[Stored entries]
————

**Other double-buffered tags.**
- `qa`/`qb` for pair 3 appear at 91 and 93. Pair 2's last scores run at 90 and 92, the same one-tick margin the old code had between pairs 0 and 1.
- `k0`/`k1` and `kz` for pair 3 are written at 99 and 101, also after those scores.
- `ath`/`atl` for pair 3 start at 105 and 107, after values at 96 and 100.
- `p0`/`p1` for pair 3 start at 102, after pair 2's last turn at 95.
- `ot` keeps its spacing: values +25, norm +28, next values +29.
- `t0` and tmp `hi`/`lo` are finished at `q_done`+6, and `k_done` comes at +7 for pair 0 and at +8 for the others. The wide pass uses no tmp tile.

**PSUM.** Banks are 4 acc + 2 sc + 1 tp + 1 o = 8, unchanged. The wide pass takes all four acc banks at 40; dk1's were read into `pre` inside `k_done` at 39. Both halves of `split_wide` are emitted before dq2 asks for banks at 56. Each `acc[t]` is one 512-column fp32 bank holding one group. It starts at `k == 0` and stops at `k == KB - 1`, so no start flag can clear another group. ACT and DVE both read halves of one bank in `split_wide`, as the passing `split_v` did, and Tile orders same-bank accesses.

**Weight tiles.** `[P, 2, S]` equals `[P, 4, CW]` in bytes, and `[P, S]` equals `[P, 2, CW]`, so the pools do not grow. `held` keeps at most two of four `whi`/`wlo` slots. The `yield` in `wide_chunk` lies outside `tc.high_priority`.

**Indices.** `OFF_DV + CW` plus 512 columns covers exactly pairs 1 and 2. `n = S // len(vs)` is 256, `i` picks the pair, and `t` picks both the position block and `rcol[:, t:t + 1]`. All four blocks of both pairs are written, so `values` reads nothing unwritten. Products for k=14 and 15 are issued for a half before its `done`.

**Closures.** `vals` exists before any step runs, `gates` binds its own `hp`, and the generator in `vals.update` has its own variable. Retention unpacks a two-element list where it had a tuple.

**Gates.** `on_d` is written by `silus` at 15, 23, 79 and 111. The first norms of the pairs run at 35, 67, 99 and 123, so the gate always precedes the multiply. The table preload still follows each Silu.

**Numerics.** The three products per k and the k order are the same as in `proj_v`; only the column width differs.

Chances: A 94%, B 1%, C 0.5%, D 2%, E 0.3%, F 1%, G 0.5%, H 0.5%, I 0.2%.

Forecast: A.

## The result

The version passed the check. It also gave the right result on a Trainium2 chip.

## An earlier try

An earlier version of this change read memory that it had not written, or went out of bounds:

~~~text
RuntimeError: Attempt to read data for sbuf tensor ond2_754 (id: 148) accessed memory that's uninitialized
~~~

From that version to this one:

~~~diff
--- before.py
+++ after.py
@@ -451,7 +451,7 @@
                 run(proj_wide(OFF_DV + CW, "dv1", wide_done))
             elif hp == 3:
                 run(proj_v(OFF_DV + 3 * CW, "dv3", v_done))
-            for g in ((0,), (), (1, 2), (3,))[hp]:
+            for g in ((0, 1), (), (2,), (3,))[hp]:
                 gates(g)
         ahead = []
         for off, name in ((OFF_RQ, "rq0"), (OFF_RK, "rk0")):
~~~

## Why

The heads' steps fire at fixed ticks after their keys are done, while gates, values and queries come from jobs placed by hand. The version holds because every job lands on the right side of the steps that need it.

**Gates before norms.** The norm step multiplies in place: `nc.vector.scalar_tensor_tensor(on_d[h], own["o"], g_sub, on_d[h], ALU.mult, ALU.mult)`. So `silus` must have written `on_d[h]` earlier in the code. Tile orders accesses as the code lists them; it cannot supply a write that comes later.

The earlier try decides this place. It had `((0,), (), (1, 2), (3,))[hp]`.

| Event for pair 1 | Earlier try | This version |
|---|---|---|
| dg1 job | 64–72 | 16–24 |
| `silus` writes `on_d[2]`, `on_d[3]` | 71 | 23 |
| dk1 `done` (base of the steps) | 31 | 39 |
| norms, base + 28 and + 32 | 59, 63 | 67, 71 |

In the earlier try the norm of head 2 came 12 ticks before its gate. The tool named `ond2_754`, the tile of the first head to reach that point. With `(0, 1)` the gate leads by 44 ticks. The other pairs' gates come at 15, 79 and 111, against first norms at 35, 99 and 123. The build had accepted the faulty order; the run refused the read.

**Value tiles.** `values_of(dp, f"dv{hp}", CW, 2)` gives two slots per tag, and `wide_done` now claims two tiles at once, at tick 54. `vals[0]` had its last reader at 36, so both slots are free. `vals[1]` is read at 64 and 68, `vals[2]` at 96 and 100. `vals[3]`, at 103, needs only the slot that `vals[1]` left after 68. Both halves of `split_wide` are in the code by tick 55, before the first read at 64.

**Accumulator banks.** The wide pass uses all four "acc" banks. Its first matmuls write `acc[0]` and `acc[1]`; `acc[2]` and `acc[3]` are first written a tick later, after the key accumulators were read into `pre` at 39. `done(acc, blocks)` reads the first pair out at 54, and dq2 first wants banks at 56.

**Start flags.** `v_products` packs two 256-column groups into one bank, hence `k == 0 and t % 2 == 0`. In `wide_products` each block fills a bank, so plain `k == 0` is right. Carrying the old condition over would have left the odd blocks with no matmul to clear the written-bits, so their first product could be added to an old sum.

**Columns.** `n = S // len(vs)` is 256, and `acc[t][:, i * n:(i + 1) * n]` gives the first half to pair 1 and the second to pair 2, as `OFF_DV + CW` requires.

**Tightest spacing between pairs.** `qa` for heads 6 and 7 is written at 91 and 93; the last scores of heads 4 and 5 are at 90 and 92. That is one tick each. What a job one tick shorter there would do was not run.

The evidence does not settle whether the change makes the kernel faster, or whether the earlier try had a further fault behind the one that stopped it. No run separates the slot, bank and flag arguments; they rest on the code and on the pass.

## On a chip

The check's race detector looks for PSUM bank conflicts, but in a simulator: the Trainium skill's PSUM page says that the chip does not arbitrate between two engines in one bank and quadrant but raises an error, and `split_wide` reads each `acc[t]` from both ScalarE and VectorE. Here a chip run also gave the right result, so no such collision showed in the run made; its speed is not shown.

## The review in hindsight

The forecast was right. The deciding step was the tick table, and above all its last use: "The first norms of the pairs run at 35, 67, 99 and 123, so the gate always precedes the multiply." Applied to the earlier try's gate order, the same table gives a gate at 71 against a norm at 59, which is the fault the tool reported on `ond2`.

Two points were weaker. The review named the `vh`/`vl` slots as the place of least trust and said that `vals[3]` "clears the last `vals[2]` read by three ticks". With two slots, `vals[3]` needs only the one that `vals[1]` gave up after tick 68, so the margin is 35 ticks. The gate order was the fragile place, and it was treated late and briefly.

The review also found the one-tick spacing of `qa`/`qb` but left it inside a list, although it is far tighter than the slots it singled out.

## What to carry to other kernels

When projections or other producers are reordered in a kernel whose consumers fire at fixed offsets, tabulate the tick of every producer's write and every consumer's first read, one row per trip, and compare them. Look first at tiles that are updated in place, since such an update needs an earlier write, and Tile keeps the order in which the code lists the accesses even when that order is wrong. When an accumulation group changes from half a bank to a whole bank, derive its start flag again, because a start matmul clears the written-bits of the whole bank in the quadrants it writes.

————

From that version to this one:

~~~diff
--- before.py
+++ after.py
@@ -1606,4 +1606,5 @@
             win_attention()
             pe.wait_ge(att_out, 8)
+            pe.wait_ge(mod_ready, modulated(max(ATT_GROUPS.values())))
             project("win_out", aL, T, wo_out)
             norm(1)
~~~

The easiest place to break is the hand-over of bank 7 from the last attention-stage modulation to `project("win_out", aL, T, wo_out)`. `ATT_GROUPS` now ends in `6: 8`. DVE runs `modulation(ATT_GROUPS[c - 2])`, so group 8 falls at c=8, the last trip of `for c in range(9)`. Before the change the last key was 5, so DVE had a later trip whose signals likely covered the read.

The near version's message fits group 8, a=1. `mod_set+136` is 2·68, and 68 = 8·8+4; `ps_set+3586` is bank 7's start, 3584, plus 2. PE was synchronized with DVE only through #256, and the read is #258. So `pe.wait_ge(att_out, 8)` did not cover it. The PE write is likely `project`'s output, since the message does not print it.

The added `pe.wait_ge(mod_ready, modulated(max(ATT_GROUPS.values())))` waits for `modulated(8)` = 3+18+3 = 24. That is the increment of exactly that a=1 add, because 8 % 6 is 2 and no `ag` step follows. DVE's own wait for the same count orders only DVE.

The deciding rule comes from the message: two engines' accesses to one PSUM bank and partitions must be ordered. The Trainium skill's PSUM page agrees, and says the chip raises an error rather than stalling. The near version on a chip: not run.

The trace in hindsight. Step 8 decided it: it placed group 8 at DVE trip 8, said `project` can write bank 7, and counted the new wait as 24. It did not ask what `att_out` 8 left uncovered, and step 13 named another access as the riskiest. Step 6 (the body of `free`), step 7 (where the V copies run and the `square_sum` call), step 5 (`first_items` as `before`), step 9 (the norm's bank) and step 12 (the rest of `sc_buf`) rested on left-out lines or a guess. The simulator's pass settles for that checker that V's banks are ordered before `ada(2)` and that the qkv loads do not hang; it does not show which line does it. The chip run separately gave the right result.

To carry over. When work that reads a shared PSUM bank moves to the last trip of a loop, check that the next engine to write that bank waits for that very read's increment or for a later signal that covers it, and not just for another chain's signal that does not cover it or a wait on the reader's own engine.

————

**Task objective**
Across the entries above, tally every line that includes the string "memory", then state only the count.

**Expected output**
2